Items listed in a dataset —
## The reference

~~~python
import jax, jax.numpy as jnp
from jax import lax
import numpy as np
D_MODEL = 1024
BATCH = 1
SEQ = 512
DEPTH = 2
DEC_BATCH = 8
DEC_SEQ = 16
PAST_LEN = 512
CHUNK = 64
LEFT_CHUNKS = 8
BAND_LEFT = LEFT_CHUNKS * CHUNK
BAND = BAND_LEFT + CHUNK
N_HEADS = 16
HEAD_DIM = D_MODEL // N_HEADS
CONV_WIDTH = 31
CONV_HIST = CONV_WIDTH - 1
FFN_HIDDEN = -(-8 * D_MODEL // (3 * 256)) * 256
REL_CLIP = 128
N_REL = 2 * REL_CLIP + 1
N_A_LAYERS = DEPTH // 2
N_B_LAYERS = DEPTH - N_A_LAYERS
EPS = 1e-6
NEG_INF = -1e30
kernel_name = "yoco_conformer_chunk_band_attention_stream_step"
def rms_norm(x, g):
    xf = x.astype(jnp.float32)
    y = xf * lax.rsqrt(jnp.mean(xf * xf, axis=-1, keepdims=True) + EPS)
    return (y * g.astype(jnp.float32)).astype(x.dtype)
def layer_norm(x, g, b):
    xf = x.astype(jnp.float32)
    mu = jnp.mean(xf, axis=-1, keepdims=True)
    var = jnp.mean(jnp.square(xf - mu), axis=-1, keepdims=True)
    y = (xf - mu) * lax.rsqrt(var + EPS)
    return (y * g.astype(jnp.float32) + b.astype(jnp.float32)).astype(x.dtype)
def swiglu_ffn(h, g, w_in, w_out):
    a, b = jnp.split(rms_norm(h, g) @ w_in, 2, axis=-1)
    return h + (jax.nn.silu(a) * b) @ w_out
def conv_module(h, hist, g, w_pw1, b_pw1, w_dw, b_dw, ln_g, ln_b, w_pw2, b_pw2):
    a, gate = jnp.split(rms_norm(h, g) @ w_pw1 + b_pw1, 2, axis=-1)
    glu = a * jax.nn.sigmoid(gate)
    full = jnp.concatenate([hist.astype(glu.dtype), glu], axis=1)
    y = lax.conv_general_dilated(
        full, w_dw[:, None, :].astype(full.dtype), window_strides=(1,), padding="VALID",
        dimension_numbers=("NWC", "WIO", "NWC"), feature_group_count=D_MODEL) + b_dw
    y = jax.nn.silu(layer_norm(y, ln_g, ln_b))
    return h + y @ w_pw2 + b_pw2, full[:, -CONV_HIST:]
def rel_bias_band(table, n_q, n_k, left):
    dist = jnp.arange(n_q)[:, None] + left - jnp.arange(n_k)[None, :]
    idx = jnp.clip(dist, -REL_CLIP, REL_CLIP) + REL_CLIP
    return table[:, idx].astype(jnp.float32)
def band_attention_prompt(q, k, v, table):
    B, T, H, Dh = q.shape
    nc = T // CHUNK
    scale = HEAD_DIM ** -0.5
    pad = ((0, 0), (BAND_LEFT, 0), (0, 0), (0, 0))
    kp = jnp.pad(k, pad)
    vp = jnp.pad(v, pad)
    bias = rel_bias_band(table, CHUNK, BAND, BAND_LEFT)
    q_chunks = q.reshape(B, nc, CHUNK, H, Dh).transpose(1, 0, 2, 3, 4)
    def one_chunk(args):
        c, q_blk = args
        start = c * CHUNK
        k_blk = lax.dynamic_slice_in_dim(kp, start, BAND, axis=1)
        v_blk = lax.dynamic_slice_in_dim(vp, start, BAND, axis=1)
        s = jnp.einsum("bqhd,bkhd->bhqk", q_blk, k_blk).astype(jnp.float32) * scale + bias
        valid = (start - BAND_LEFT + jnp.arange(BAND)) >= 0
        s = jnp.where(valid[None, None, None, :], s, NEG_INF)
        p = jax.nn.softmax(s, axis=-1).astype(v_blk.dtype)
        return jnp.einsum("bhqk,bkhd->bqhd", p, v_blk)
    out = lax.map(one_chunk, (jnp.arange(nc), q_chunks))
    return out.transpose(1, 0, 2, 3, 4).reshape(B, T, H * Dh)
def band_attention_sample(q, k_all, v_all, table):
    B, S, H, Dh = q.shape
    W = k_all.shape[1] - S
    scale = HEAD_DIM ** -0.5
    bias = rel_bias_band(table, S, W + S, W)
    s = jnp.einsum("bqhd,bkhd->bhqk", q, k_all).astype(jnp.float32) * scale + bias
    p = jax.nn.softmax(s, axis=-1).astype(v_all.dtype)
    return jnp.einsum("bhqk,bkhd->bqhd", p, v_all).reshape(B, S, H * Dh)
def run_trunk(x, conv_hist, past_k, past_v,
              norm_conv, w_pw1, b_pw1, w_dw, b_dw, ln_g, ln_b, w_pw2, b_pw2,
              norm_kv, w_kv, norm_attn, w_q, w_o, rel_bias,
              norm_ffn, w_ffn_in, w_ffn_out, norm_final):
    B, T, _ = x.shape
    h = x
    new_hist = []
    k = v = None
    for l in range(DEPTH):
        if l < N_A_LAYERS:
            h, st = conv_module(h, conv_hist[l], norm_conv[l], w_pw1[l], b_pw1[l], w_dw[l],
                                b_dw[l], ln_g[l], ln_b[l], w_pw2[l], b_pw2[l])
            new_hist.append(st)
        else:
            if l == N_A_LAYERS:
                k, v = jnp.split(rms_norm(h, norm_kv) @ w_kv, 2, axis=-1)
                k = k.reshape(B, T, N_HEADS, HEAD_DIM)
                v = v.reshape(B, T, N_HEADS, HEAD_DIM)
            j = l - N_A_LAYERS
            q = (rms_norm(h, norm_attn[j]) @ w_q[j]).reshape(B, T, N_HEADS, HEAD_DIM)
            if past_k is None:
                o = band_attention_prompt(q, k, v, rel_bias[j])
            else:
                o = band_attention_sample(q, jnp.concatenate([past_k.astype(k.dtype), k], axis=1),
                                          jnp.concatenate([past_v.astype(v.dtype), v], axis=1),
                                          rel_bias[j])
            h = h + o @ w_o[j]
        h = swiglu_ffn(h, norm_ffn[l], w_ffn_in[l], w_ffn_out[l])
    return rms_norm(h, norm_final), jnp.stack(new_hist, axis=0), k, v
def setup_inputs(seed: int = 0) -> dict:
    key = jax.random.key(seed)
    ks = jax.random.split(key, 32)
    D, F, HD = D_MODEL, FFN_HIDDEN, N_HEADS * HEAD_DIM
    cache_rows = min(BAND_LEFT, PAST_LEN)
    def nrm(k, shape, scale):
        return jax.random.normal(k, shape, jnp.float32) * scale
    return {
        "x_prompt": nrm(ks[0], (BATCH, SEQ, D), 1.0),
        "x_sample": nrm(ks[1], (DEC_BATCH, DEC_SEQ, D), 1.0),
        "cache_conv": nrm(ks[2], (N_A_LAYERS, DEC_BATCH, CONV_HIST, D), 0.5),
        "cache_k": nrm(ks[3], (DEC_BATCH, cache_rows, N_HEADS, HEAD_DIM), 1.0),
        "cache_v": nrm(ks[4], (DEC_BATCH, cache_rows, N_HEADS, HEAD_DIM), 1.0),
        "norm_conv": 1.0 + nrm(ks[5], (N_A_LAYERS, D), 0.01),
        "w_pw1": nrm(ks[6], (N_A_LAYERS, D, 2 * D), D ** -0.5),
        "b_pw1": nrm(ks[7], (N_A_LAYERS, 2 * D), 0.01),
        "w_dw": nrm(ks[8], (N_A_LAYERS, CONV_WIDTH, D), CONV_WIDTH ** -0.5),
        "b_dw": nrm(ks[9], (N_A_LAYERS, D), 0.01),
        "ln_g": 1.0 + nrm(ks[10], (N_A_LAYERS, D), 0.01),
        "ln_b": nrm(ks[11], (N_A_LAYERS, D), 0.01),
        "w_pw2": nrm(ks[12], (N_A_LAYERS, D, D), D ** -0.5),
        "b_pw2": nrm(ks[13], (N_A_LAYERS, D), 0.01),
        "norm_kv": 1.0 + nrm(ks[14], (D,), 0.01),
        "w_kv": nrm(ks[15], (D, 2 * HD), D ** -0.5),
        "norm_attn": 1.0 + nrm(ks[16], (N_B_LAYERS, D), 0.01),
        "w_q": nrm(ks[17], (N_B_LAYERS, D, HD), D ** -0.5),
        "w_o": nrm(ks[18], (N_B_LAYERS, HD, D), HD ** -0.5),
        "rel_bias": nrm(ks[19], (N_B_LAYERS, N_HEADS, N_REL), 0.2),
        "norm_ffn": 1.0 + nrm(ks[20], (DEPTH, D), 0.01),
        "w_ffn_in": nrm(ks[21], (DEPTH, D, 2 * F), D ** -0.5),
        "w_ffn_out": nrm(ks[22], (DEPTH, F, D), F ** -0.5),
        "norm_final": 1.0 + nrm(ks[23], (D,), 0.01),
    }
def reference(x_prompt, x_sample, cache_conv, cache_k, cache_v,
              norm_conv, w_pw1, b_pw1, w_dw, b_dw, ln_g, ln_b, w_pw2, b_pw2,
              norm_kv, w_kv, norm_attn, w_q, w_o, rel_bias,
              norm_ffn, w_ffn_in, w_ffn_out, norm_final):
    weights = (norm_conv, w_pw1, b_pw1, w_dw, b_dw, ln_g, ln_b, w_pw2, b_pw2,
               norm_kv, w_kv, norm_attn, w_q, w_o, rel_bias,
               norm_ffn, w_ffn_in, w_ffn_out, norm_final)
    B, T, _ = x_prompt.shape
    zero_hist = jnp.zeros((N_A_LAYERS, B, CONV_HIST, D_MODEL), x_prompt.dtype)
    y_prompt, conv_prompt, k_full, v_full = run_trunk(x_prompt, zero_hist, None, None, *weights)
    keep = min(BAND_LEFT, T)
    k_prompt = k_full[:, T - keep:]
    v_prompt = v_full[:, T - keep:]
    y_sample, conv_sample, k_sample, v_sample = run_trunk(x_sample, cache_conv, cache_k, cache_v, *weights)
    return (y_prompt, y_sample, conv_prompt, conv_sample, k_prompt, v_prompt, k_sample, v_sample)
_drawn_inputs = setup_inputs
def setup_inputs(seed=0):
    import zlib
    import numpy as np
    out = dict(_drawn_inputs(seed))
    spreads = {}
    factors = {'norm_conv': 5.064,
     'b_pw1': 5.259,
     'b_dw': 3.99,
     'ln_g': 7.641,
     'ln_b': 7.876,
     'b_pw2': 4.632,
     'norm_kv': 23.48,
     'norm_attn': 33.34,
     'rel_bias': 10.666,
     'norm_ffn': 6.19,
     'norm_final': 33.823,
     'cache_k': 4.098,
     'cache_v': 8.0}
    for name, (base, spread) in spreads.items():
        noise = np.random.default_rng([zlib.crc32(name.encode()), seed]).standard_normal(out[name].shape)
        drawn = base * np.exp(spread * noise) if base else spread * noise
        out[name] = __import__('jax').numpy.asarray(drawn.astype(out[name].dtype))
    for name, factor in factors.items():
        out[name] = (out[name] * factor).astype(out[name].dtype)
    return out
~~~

What you are asked to do —
Quote the records above exactly, from the first line through the line containing "y = xf * lax.rsqrt(jnp.mean(xf", and nothing more.

Answer area —
## The reference

~~~python
import jax, jax.numpy as jnp
from jax import lax
import numpy as np
D_MODEL = 1024
BATCH = 1
SEQ = 512
DEPTH = 2
DEC_BATCH = 8
DEC_SEQ = 16
PAST_LEN = 512
CHUNK = 64
LEFT_CHUNKS = 8
BAND_LEFT = LEFT_CHUNKS * CHUNK
BAND = BAND_LEFT + CHUNK
N_HEADS = 16
HEAD_DIM = D_MODEL // N_HEADS
CONV_WIDTH = 31
CONV_HIST = CONV_WIDTH - 1
FFN_HIDDEN = -(-8 * D_MODEL // (3 * 256)) * 256
REL_CLIP = 128
N_REL = 2 * REL_CLIP + 1
N_A_LAYERS = DEPTH // 2
N_B_LAYERS = DEPTH - N_A_LAYERS
EPS = 1e-6
NEG_INF = -1e30
kernel_name = "yoco_conformer_chunk_band_attention_stream_step"
def rms_norm(x, g):
    xf = x.astype(jnp.float32)
    y = xf * lax.rsqrt(jnp.mean(xf * xf, axis=-1, keepdims=True) + EPS)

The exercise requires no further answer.